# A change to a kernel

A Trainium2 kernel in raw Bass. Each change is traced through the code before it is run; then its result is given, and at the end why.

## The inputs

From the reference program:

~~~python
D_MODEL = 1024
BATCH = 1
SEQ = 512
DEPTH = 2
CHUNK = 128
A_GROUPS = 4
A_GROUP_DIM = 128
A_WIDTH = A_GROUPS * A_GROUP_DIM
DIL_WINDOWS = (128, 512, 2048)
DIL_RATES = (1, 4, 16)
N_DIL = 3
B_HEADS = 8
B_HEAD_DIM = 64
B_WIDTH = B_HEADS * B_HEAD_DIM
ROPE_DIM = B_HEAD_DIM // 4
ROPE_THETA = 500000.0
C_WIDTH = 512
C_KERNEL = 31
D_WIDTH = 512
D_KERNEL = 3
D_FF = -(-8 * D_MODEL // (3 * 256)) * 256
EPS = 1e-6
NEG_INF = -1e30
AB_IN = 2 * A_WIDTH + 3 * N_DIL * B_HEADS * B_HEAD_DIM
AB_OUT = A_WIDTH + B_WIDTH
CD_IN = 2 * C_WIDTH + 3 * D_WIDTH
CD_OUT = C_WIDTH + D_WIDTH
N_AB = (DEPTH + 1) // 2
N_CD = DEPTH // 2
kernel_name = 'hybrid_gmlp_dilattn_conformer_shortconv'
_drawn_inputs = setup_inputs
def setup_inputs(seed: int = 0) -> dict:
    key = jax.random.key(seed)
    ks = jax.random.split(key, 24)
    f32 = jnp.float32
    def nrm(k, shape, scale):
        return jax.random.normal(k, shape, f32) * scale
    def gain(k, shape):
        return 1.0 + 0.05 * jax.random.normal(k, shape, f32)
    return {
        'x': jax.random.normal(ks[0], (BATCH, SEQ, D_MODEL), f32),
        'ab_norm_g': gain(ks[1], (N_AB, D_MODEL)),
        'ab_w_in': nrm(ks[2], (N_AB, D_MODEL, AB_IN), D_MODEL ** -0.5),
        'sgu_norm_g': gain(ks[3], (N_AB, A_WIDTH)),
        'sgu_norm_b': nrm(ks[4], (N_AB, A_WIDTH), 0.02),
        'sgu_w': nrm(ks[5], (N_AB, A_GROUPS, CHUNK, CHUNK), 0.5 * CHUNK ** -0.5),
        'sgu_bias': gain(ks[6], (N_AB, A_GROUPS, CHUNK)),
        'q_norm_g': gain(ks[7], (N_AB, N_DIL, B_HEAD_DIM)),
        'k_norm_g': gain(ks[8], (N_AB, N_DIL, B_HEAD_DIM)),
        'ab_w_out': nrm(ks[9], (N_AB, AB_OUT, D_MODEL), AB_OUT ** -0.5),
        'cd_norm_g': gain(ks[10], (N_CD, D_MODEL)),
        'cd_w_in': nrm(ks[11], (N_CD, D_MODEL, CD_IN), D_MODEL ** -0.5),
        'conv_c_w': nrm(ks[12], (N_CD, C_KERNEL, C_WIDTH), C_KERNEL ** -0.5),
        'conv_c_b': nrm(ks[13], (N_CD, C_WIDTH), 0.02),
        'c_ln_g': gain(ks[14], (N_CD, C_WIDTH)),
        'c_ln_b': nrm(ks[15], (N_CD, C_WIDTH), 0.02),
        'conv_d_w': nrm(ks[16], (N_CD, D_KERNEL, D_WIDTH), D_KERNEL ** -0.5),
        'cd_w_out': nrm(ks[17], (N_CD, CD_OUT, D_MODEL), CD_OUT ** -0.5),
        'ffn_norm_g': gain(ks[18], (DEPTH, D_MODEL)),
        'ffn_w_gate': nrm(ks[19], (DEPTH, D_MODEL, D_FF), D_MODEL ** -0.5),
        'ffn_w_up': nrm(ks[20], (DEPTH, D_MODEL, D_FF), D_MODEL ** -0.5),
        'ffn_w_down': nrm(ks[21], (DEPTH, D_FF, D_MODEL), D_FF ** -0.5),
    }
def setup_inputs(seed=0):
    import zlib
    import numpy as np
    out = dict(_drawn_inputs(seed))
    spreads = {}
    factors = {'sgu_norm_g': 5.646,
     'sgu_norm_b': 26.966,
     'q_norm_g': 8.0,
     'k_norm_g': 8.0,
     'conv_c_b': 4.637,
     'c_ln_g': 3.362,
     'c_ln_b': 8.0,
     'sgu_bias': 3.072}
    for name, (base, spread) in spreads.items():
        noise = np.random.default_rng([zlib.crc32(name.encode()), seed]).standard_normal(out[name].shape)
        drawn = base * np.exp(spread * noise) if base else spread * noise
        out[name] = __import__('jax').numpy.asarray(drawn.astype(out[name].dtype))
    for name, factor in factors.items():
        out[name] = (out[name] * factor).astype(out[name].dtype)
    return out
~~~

________

Task item – Would you return all of the material exactly as written?

Output for this task –
# A change to a kernel

A Trainium2 kernel in raw Bass. Each change is traced through the code before it is run; then its result is given, and at the end why.

## The inputs

From the reference program:

~~~python
D_MODEL = 1024
BATCH = 1
SEQ = 512
DEPTH = 2
CHUNK = 128
A_GROUPS = 4
A_GROUP_DIM = 128
A_WIDTH = A_GROUPS * A_GROUP_DIM
DIL_WINDOWS = (128, 512, 2048)
DIL_RATES = (1, 4, 16)
N_DIL = 3
B_HEADS = 8
B_HEAD_DIM = 64
B_WIDTH = B_HEADS * B_HEAD_DIM
ROPE_DIM = B_HEAD_DIM // 4
ROPE_THETA = 500000.0
C_WIDTH = 512
C_KERNEL = 31
D_WIDTH = 512
D_KERNEL = 3
D_FF = -(-8 * D_MODEL // (3 * 256)) * 256
EPS = 1e-6
NEG_INF = -1e30
AB_IN = 2 * A_WIDTH + 3 * N_DIL * B_HEADS * B_HEAD_DIM
AB_OUT = A_WIDTH + B_WIDTH
CD_IN = 2 * C_WIDTH + 3 * D_WIDTH
CD_OUT = C_WIDTH + D_WIDTH
N_AB = (DEPTH + 1) // 2
N_CD = DEPTH // 2
kernel_name = 'hybrid_gmlp_dilattn_conformer_shortconv'
_drawn_inputs = setup_inputs
def setup_inputs(seed: int = 0) -> dict:
    key = jax.random.key(seed)
    ks = jax.random.split(key, 24)
    f32 = jnp.float32
    def nrm(k, shape, scale):
        return jax.random.normal(k, shape, f32) * scale
    def gain(k, shape):
        return 1.0 + 0.05 * jax.random.normal(k, shape, f32)
    return {
        'x': jax.random.normal(ks[0], (BATCH, SEQ, D_MODEL), f32),
        'ab_norm_g': gain(ks[1], (N_AB, D_MODEL)),
        'ab_w_in': nrm(ks[2], (N_AB, D_MODEL, AB_IN), D_MODEL ** -0.5),
        'sgu_norm_g': gain(ks[3], (N_AB, A_WIDTH)),
        'sgu_norm_b': nrm(ks[4], (N_AB, A_WIDTH), 0.02),
        'sgu_w': nrm(ks[5], (N_AB, A_GROUPS, CHUNK, CHUNK), 0.5 * CHUNK ** -0.5),
        'sgu_bias': gain(ks[6], (N_AB, A_GROUPS, CHUNK)),
        'q_norm_g': gain(ks[7], (N_AB, N_DIL, B_HEAD_DIM)),
        'k_norm_g': gain(ks[8], (N_AB, N_DIL, B_HEAD_DIM)),
        'ab_w_out': nrm(ks[9], (N_AB, AB_OUT, D_MODEL), AB_OUT ** -0.5),
        'cd_norm_g': gain(ks[10], (N_CD, D_MODEL)),
        'cd_w_in': nrm(ks[11], (N_CD, D_MODEL, CD_IN), D_MODEL ** -0.5),
        'conv_c_w': nrm(ks[12], (N_CD, C_KERNEL, C_WIDTH), C_KERNEL ** -0.5),
        'conv_c_b': nrm(ks[13], (N_CD, C_WIDTH), 0.02),
        'c_ln_g': gain(ks[14], (N_CD, C_WIDTH)),
        'c_ln_b': nrm(ks[15], (N_CD, C_WIDTH), 0.02),
        'conv_d_w': nrm(ks[16], (N_CD, D_KERNEL, D_WIDTH), D_KERNEL ** -0.5),
        'cd_w_out': nrm(ks[17], (N_CD, CD_OUT, D_MODEL), CD_OUT ** -0.5),
        'ffn_norm_g': gain(ks[18], (DEPTH, D_MODEL)),
        'ffn_w_gate': nrm(ks[19], (DEPTH, D_MODEL, D_FF), D_MODEL ** -0.5),
        'ffn_w_up': nrm(ks[20], (DEPTH, D_MODEL, D_FF), D_MODEL ** -0.5),
        'ffn_w_down': nrm(ks[21], (DEPTH, D_FF, D_MODEL), D_FF ** -0.5),
    }
def setup_inputs(seed=0):
    import zlib
    import numpy as np
    out = dict(_drawn_inputs(seed))
    spreads = {}
    factors = {'sgu_norm_g': 5.646,
     'sgu_norm_b': 26.966,
     'q_norm_g': 8.0,
     'k_norm_g': 8.0,
     'conv_c_b': 4.637,
     'c_ln_g': 3.362,
     'c_ln_b': 8.0,
     'sgu_bias': 3.072}
    for name, (base, spread) in spreads.items():
        noise = np.random.default_rng([zlib.crc32(name.encode()), seed]).standard_normal(out[name].shape)
        drawn = base * np.exp(spread * noise) if base else spread * noise
        out[name] = __import__('jax').numpy.asarray(drawn.astype(out[name].dtype))
    for name, factor in factors.items():
        out[name] = (out[name] * factor).astype(out[name].dtype)
    return out
~~~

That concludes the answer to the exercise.